## Problem to solve
Write out all of the data exactly as it appears.

## Supplied records

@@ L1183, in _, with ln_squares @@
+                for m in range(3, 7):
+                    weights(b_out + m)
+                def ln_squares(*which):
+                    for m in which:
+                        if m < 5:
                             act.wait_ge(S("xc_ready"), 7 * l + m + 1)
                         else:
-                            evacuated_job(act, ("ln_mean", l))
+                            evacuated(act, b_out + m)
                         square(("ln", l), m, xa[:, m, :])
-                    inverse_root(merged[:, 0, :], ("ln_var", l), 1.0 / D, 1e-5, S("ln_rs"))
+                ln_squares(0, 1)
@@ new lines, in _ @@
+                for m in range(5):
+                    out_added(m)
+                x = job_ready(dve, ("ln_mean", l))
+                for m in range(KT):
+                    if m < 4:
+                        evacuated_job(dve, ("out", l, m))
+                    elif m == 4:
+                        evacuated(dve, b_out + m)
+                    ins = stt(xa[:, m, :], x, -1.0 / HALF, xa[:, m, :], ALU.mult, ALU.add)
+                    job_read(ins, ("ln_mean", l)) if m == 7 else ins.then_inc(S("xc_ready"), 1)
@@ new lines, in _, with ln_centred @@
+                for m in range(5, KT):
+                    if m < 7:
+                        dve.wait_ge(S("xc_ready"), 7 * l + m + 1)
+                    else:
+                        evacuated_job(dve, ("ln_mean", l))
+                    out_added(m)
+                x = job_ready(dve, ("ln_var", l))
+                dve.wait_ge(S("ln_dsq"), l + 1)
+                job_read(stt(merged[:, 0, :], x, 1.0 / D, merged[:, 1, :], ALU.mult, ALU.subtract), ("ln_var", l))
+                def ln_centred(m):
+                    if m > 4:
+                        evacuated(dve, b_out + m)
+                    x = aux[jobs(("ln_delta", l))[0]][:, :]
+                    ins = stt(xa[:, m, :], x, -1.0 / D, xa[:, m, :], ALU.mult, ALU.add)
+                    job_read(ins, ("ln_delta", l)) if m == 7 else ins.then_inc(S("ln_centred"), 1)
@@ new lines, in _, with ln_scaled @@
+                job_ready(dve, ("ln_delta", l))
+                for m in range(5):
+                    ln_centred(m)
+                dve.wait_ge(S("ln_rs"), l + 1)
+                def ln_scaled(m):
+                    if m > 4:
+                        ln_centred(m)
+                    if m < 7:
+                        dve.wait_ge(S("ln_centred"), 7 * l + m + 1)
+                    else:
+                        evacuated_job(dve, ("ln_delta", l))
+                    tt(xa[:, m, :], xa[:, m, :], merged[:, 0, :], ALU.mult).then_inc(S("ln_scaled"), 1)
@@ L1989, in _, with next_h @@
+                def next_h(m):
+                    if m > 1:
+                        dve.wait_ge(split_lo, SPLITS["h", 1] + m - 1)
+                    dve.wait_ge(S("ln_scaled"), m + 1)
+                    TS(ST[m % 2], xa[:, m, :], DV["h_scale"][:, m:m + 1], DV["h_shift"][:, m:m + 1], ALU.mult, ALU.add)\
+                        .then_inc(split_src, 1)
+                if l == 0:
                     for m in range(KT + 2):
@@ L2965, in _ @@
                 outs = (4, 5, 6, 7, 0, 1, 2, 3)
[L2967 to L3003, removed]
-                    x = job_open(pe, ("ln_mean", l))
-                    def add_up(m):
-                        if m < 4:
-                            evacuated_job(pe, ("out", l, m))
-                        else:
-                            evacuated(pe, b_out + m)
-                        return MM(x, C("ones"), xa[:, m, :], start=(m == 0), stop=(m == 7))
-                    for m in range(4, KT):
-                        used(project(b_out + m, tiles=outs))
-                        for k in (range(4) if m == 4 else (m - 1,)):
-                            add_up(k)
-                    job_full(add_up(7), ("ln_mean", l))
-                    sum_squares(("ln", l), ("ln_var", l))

## Answer
@@ L1183, in _, with ln_squares @@
+                for m in range(3, 7):
+                    weights(b_out + m)
+                def ln_squares(*which):
+                    for m in which:
+                        if m < 5:
                             act.wait_ge(S("xc_ready"), 7 * l + m + 1)
                         else:
-                            evacuated_job(act, ("ln_mean", l))
+                            evacuated(act, b_out + m)
                         square(("ln", l), m, xa[:, m, :])
-                    inverse_root(merged[:, 0, :], ("ln_var", l), 1.0 / D, 1e-5, S("ln_rs"))
+                ln_squares(0, 1)
@@ new lines, in _ @@
+                for m in range(5):
+                    out_added(m)
+                x = job_ready(dve, ("ln_mean", l))
+                for m in range(KT):
+                    if m < 4:
+                        evacuated_job(dve, ("out", l, m))
+                    elif m == 4:
+                        evacuated(dve, b_out + m)
+                    ins = stt(xa[:, m, :], x, -1.0 / HALF, xa[:, m, :], ALU.mult, ALU.add)
+                    job_read(ins, ("ln_mean", l)) if m == 7 else ins.then_inc(S("xc_ready"), 1)
@@ new lines, in _, with ln_centred @@
+                for m in range(5, KT):
+                    if m < 7:
+                        dve.wait_ge(S("xc_ready"), 7 * l + m + 1)
+                    else:
+                        evacuated_job(dve, ("ln_mean", l))
+                    out_added(m)
+                x = job_ready(dve, ("ln_var", l))
+                dve.wait_ge(S("ln_dsq"), l + 1)
+                job_read(stt(merged[:, 0, :], x, 1.0 / D, merged[:, 1, :], ALU.mult, ALU.subtract), ("ln_var", l))
+                def ln_centred(m):
+                    if m > 4:
+                        evacuated(dve, b_out + m)
+                    x = aux[jobs(("ln_delta", l))[0]][:, :]
+                    ins = stt(xa[:, m, :], x, -1.0 / D, xa[:, m, :], ALU.mult, ALU.add)
+                    job_read(ins, ("ln_delta", l)) if m == 7 else ins.then_inc(S("ln_centred"), 1)
@@ new lines, in _, with ln_scaled @@
+                job_ready(dve, ("ln_delta", l))
+                for m in range(5):
+                    ln_centred(m)
+                dve.wait_ge(S("ln_rs"), l + 1)
+                def ln_scaled(m):
+                    if m > 4:
+                        ln_centred(m)
+                    if m < 7:
+                        dve.wait_ge(S("ln_centred"), 7 * l + m + 1)
+                    else:
+                        evacuated_job(dve, ("ln_delta", l))
+                    tt(xa[:, m, :], xa[:, m, :], merged[:, 0, :], ALU.mult).then_inc(S("ln_scaled"), 1)
@@ L1989, in _, with next_h @@
+                def next_h(m):
+                    if m > 1:
+                        dve.wait_ge(split_lo, SPLITS["h", 1] + m - 1)
+                    dve.wait_ge(S("ln_scaled"), m + 1)
+                    TS(ST[m % 2], xa[:, m, :], DV["h_scale"][:, m:m + 1], DV["h_shift"][:, m:m + 1], ALU.mult, ALU.add)\
+                        .then_inc(split_src, 1)
+                if l == 0:
                     for m in range(KT + 2):
@@ L2965, in _ @@
                 outs = (4, 5, 6, 7, 0, 1, 2, 3)
[L2967 to L3003, removed]
-                    x = job_open(pe, ("ln_mean", l))
-                    def add_up(m):
-                        if m < 4:
-                            evacuated_job(pe, ("out", l, m))
-                        else:
-                            evacuated(pe, b_out + m)
-                        return MM(x, C("ones"), xa[:, m, :], start=(m == 0), stop=(m == 7))
-                    for m in range(4, KT):
-                        used(project(b_out + m, tiles=outs))
-                        for k in (range(4) if m == 4 else (m - 1,)):
-                            add_up(k)
-                    job_full(add_up(7), ("ln_mean", l))
-                    sum_squares(("ln", l), ("ln_var", l))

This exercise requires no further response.